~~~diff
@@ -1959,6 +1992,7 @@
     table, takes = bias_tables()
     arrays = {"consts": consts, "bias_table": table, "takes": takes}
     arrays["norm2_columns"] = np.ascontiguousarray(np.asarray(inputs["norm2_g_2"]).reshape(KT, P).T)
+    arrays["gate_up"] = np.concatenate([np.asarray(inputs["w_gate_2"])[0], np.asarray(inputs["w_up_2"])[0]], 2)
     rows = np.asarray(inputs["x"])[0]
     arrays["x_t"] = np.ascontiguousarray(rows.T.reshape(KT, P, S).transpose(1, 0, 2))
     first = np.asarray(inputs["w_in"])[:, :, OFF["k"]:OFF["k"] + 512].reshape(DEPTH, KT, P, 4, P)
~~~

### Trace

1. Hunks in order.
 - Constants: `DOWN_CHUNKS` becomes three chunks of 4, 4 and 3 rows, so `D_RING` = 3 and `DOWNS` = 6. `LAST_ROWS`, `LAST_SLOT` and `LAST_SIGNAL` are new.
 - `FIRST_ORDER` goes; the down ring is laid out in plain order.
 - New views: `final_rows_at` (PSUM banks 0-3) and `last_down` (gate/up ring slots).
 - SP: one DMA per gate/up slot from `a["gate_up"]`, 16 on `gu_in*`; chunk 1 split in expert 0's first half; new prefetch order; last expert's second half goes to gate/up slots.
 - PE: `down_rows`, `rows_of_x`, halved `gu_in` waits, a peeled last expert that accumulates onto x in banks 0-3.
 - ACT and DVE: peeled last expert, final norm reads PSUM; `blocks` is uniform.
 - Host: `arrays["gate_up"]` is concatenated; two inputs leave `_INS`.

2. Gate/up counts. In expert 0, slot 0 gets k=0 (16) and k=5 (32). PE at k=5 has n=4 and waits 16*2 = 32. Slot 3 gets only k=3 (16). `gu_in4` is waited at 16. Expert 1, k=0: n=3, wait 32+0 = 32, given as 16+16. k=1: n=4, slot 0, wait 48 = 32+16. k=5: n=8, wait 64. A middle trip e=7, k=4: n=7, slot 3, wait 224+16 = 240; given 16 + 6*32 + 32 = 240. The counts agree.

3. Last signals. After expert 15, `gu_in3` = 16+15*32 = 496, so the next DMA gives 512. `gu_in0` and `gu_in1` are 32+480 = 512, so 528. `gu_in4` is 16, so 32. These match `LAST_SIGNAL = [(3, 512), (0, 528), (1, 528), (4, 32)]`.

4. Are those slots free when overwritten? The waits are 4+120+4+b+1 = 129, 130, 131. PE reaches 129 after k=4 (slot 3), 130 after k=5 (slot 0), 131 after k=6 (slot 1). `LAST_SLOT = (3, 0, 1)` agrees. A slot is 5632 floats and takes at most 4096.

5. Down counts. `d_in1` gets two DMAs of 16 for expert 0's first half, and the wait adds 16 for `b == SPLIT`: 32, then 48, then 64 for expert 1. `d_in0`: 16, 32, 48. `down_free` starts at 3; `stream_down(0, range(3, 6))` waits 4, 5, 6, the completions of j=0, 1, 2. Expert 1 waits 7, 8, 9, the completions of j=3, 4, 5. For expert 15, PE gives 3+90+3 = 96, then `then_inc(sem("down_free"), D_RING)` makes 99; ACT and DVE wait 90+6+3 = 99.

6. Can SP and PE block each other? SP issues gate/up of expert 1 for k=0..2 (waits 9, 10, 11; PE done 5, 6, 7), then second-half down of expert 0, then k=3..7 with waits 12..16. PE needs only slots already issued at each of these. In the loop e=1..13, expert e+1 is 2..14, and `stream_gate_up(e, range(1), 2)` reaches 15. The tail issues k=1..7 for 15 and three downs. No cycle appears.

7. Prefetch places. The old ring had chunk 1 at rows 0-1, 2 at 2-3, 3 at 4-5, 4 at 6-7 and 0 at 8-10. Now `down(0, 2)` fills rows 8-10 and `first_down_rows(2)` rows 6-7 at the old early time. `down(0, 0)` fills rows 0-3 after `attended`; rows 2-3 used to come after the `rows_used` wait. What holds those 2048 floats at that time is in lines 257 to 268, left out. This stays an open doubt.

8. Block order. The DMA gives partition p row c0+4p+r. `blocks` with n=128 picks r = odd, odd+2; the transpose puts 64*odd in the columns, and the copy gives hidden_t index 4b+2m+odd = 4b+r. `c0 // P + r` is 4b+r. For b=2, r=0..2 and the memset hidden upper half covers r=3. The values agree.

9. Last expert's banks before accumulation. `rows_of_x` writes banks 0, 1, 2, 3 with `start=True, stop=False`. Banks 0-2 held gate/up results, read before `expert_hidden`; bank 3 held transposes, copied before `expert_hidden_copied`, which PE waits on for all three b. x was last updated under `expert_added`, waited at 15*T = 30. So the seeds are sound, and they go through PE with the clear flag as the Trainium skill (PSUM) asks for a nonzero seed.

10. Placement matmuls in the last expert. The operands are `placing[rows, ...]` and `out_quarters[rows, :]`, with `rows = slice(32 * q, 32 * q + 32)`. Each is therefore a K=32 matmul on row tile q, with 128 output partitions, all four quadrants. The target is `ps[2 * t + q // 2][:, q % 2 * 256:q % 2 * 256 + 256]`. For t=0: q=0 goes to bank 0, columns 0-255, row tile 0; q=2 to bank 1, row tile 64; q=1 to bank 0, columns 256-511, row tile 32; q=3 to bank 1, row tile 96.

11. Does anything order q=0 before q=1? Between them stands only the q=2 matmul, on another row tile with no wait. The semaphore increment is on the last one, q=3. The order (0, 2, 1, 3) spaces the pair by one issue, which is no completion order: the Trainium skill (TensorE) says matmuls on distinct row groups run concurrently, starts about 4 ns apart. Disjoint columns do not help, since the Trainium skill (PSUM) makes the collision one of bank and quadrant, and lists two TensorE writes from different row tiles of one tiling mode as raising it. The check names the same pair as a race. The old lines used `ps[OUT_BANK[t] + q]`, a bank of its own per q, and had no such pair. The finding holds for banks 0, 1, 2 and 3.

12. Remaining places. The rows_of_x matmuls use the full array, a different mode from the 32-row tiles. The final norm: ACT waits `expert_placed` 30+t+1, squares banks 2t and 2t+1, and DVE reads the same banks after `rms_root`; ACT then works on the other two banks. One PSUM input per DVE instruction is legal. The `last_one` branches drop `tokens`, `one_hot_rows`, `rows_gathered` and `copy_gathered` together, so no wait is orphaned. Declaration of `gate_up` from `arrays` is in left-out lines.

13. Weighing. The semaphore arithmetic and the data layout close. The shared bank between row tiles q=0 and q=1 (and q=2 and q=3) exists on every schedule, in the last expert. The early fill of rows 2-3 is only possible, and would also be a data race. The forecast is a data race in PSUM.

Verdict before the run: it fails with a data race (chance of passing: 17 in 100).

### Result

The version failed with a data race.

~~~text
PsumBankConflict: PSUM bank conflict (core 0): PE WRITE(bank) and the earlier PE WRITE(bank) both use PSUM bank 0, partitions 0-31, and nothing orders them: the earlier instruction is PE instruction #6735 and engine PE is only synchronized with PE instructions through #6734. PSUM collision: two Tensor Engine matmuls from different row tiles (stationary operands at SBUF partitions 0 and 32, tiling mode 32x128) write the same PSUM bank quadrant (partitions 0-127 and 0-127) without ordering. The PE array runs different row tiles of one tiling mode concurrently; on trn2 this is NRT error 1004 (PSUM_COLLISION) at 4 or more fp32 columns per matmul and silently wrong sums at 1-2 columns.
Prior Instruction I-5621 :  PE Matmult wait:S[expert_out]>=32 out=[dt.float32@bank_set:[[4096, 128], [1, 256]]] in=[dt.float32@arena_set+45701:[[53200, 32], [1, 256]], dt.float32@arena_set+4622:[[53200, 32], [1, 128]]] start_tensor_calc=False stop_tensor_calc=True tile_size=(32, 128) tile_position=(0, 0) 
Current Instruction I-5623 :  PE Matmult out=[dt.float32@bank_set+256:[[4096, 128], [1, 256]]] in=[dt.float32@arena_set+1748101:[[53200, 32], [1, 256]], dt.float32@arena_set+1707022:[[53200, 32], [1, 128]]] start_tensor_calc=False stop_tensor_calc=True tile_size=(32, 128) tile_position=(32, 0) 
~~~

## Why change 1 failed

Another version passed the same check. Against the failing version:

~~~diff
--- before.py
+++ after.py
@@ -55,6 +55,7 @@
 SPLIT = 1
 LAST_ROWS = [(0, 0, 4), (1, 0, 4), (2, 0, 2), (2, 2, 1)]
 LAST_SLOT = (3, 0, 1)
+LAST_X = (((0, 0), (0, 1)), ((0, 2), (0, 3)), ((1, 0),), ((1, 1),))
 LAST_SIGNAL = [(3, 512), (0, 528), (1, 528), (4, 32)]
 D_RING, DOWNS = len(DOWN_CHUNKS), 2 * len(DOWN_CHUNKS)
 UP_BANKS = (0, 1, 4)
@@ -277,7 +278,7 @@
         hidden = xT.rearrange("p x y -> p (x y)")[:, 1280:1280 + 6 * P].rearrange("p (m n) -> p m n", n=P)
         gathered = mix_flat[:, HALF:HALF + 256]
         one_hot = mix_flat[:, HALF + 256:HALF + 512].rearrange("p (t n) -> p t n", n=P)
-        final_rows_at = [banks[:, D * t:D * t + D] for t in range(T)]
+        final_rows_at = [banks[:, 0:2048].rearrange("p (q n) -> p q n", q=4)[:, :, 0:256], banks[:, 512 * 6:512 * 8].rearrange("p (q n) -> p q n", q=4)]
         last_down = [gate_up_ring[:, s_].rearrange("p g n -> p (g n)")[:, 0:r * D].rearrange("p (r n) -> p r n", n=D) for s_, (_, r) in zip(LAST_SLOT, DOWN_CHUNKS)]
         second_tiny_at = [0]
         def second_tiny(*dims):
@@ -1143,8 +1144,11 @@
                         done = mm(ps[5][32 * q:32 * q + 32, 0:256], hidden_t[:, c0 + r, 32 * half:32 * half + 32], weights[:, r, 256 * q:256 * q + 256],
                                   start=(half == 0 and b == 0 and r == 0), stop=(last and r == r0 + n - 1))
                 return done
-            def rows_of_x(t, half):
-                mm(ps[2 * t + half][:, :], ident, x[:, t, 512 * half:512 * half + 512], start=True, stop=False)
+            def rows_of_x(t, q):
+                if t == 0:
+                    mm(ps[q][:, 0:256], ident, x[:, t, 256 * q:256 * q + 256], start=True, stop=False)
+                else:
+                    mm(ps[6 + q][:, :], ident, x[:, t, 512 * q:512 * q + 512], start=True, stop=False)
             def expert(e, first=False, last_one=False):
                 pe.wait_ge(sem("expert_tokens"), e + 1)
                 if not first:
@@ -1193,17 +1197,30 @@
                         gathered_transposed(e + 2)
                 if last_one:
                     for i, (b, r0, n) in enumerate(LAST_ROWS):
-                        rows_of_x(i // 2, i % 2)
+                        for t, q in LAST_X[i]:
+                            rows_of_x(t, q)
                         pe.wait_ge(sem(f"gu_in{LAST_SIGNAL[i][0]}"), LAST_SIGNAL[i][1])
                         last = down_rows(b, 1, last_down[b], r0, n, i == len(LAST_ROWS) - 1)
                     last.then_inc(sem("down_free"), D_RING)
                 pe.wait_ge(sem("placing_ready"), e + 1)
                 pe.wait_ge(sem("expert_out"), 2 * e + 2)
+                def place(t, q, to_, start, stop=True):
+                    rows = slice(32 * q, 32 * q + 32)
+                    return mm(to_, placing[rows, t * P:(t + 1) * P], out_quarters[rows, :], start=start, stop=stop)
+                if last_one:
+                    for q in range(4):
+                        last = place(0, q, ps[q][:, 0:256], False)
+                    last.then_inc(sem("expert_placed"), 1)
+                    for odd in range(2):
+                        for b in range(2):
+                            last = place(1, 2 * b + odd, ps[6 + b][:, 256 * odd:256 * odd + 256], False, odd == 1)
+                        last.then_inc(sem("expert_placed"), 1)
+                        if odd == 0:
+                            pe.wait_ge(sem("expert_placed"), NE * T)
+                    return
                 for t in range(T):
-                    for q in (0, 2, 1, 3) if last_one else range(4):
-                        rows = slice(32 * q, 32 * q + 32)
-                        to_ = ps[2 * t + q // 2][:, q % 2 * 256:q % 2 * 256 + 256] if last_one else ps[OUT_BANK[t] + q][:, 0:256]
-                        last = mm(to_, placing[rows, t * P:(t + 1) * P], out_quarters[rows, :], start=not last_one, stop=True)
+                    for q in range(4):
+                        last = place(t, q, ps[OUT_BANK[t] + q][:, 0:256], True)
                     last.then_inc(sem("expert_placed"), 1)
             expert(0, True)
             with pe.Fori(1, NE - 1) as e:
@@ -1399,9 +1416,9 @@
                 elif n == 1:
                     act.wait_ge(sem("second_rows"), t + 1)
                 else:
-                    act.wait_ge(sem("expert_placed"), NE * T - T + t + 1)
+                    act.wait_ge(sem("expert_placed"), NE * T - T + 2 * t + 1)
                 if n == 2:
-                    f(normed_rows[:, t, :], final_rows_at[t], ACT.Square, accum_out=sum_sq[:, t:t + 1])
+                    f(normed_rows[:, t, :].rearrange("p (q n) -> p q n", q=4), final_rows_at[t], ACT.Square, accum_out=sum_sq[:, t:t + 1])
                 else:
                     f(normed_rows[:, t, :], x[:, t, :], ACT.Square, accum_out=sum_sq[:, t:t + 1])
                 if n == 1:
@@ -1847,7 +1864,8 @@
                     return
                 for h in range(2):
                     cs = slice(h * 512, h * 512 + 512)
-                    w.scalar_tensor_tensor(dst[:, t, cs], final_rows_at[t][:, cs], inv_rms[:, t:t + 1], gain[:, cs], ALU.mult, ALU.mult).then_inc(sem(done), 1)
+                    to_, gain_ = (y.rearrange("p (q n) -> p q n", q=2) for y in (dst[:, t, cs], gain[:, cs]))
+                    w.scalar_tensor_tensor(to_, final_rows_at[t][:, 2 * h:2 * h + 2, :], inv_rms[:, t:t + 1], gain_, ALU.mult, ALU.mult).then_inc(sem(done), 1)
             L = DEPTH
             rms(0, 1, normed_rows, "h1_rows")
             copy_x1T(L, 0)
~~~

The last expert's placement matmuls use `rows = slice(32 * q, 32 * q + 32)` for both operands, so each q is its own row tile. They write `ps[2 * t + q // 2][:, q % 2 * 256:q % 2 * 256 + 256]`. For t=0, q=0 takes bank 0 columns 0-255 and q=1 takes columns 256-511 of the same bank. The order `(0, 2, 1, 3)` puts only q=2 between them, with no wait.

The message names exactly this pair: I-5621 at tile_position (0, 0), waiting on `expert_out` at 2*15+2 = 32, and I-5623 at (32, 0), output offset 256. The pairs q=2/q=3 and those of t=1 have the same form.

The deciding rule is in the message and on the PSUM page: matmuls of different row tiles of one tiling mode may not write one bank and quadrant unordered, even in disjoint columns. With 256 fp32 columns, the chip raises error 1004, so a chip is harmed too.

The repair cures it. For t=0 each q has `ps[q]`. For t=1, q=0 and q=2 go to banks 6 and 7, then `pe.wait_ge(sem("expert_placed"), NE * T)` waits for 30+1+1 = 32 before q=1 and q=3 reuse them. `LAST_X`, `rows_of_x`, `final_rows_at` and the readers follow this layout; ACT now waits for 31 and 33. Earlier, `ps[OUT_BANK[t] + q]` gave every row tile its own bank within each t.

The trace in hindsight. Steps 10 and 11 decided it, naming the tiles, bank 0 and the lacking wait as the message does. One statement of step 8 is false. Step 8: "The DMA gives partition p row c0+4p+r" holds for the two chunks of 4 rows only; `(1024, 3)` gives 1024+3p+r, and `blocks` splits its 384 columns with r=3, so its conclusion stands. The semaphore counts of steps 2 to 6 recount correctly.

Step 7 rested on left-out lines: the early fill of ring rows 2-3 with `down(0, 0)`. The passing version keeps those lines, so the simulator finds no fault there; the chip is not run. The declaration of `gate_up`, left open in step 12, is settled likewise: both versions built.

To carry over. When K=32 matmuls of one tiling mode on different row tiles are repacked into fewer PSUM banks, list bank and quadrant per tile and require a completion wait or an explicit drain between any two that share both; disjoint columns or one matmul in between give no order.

•••

◆ Exercise description ◆
From the records above, quote only the lines running from the line with "4. Are those" to the line with "5. Down counts.", both lines included.

◆ Solution for this problem ◆
4. Are those slots free when overwritten? The waits are 4+120+4+b+1 = 129, 130, 131. PE reaches 129 after k=4 (slot 3), 130 after k=5 (slot 0), 131 after k=6 (slot 1). `LAST_SLOT = (3, 0, 1)` agrees. A slot is 5632 floats and takes at most 4096.

5. Down counts. `d_in1` gets two DMAs of 16 for expert 0's first half, and the wait adds 16 for `b == SPLIT`: 32, then 48, then 64 for expert 1. `d_in0`: 16, 32, 48. `down_free` starts at 3; `stream_down(0, range(3, 6))` waits 4, 5, 6, the completions of j=0, 1, 2. Expert 1 waits 7, 8, 9, the completions of j=3, 4, 5. For expert 15, PE gives 3+90+3 = 96, then `then_inc(sem("down_free"), D_RING)` makes 99; ACT and DVE wait 90+6+3 = 99.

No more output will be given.